**Exercise brief**: Whenever a line in the records below holds the string "reference", copy it out.
-- Input data follows --
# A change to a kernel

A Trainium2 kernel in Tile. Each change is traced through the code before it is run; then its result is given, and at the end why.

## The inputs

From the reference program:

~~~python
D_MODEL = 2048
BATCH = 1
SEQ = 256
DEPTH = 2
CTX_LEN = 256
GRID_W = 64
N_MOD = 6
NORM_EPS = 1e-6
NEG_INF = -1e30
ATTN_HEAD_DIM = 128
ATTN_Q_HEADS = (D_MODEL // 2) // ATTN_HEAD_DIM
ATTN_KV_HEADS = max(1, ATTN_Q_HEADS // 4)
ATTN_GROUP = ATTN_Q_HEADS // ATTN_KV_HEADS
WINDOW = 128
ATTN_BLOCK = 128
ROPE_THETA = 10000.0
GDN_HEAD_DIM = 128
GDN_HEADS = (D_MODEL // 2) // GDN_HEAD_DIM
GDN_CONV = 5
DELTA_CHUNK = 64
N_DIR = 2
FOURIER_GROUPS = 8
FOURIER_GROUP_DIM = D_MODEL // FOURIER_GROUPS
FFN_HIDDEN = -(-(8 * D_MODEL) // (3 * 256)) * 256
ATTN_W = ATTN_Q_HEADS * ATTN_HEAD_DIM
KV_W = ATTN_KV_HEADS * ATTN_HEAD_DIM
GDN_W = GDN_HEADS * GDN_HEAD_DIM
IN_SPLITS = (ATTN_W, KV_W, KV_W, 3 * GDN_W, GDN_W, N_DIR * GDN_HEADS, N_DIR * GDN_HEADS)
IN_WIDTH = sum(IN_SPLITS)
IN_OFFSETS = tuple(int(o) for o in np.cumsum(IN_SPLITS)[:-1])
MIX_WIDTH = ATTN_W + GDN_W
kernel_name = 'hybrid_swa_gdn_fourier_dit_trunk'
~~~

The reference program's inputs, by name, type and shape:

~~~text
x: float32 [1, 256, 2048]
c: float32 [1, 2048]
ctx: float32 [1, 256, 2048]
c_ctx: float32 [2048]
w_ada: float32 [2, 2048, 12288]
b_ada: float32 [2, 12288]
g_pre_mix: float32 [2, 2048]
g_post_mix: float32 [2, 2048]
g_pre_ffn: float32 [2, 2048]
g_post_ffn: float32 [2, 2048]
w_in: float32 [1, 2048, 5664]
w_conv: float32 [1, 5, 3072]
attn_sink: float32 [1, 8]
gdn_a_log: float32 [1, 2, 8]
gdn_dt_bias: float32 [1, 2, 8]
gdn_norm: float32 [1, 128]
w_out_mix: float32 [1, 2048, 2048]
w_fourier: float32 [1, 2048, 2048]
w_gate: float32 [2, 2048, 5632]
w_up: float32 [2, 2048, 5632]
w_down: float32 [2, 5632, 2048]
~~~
-- Input data concluded --
**Written answer**:
From the reference program:
The reference program's inputs, by name, type and shape:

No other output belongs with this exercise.